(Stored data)
Content starts

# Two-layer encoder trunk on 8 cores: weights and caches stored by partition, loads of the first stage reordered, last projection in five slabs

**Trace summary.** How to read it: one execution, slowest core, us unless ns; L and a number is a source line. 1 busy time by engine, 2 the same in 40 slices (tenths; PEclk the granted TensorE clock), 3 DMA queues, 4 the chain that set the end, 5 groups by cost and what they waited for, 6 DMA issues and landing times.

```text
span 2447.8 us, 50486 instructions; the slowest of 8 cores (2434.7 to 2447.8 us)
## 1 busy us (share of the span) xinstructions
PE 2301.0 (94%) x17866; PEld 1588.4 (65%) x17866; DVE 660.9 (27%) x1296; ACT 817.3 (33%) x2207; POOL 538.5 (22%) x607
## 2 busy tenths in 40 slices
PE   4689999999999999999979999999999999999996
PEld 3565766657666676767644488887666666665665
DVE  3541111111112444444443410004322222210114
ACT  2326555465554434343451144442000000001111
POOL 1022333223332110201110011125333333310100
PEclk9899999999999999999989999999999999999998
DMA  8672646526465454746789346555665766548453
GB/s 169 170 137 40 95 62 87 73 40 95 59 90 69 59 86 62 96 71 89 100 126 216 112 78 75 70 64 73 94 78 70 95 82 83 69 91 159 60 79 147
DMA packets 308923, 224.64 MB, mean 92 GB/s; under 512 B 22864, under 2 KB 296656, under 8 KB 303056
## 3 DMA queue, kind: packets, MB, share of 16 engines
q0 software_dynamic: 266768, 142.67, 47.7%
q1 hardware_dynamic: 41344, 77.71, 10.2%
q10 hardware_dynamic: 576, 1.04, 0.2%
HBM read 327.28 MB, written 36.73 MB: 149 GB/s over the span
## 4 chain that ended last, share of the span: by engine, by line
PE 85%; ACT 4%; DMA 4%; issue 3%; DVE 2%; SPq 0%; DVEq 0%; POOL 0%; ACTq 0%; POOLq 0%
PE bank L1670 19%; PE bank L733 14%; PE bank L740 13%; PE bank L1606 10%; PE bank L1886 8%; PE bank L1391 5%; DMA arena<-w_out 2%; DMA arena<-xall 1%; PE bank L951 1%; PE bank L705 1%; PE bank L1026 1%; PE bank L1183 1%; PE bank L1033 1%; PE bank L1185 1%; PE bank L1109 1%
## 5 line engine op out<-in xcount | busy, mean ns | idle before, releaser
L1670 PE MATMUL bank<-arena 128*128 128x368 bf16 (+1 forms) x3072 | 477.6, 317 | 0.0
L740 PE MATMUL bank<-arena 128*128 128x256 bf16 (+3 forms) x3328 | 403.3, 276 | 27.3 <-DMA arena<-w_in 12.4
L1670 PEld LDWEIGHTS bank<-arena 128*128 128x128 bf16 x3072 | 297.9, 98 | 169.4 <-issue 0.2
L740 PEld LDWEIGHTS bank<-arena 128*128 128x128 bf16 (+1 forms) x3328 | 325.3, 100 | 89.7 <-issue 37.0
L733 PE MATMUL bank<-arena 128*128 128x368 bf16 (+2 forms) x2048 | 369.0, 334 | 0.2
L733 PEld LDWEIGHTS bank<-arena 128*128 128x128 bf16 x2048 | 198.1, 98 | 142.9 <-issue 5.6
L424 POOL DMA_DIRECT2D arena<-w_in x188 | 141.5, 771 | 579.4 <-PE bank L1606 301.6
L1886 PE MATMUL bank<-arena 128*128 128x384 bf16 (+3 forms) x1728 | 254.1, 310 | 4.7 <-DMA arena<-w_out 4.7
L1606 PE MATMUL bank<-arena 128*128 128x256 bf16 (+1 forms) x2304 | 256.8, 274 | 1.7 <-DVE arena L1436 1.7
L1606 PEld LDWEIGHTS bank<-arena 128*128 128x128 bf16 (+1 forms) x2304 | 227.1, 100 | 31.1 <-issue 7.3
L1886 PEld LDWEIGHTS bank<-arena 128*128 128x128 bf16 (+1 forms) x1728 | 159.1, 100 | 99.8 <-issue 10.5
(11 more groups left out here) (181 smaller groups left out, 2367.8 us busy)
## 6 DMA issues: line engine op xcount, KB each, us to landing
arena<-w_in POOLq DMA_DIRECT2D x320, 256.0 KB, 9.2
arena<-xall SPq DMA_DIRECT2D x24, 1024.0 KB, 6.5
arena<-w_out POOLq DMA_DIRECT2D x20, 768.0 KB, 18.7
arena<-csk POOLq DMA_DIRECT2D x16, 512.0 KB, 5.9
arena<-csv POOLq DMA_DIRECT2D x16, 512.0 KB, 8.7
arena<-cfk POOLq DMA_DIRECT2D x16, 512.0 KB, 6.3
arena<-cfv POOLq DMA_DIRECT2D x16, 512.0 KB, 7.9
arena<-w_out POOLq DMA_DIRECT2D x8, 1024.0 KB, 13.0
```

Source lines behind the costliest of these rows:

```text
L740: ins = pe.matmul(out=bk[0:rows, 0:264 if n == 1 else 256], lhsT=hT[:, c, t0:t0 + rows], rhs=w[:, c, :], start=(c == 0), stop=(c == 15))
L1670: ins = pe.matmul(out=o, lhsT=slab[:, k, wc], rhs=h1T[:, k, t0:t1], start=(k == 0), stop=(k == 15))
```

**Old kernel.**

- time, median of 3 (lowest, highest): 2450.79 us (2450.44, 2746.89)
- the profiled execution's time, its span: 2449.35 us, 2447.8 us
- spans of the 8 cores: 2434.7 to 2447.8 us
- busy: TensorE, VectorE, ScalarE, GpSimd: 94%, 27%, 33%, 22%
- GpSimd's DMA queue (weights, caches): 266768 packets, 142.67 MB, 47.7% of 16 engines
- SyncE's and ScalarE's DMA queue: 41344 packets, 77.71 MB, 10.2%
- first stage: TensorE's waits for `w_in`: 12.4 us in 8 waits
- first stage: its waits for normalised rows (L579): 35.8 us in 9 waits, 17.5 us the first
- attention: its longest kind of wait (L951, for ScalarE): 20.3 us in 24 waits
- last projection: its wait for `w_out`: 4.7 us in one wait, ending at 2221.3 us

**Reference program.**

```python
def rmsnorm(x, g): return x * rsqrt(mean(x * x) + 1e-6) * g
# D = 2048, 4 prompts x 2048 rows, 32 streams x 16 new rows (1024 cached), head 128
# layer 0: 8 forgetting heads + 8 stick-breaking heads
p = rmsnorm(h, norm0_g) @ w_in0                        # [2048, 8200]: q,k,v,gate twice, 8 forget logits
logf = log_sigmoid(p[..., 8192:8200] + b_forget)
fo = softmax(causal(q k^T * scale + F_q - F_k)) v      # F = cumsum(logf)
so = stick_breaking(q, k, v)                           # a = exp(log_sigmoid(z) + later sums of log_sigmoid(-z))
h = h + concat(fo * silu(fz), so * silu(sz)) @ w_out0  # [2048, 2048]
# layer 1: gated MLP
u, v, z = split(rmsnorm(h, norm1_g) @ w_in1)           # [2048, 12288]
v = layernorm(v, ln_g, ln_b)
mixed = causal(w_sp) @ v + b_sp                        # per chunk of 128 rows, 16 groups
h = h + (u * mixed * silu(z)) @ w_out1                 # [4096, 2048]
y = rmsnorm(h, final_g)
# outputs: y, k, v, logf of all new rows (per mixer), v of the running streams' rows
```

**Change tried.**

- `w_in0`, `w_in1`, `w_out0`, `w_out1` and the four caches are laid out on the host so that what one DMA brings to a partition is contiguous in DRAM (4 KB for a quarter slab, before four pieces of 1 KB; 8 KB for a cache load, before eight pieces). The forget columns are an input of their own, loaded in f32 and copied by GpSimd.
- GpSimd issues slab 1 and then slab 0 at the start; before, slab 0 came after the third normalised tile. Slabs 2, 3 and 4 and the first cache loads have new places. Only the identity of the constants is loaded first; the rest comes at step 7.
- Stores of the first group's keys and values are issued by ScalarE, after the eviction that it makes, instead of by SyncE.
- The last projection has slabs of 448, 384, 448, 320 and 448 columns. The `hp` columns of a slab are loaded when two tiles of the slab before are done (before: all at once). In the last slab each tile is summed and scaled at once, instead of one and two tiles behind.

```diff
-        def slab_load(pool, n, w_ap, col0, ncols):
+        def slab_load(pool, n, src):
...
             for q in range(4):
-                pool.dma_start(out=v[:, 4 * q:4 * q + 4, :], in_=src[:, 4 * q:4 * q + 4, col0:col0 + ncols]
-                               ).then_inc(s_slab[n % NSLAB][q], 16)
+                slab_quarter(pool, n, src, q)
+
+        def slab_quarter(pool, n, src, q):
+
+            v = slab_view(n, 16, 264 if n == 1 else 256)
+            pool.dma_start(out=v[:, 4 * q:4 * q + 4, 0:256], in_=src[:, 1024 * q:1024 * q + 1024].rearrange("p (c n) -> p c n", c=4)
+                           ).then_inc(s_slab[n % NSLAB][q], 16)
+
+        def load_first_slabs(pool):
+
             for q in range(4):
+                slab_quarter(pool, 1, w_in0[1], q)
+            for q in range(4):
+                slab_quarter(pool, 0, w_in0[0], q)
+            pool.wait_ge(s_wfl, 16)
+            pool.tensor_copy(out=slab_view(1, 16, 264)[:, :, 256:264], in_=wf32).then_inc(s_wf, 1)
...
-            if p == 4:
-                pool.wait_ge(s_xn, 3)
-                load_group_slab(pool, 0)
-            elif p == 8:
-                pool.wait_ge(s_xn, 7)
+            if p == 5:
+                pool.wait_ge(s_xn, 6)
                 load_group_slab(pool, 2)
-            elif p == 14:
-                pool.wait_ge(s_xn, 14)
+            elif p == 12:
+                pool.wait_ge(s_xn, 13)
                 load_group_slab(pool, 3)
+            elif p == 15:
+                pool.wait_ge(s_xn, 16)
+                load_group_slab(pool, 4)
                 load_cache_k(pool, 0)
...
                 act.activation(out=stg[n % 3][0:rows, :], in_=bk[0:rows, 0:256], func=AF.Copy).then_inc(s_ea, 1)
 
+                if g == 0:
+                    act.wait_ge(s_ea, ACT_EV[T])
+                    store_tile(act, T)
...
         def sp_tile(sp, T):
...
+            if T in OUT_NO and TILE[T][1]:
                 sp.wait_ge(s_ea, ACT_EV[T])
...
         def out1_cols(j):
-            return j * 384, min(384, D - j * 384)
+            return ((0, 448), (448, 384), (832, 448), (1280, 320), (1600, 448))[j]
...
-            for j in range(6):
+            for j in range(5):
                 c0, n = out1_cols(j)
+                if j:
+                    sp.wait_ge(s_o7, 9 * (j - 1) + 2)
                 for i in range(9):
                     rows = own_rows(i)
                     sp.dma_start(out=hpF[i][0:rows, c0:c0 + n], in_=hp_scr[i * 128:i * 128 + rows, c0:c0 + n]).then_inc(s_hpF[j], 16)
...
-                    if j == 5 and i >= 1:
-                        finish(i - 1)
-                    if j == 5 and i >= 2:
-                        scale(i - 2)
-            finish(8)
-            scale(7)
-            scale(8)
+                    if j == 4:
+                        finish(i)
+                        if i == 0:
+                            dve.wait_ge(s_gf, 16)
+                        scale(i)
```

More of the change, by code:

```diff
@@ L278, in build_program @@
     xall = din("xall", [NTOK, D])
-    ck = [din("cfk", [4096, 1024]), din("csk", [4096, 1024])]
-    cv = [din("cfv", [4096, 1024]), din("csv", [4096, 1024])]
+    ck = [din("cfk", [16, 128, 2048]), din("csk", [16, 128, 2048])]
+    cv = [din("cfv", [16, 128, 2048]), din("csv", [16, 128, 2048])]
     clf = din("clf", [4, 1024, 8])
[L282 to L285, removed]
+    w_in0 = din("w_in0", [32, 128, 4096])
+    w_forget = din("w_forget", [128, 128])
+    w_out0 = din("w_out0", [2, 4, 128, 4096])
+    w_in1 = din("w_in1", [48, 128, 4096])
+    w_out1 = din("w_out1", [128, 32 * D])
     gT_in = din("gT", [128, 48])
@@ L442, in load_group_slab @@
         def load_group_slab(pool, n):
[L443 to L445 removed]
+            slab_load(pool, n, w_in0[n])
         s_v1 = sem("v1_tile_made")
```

Content ends

Spot every line in the entries that includes the word "kind", and copy each one out.

## 3 DMA queue, kind: packets, MB, share of 16 engines
- attention: its longest kind of wait (L951, for ScalarE): 20.3 us in 24 waits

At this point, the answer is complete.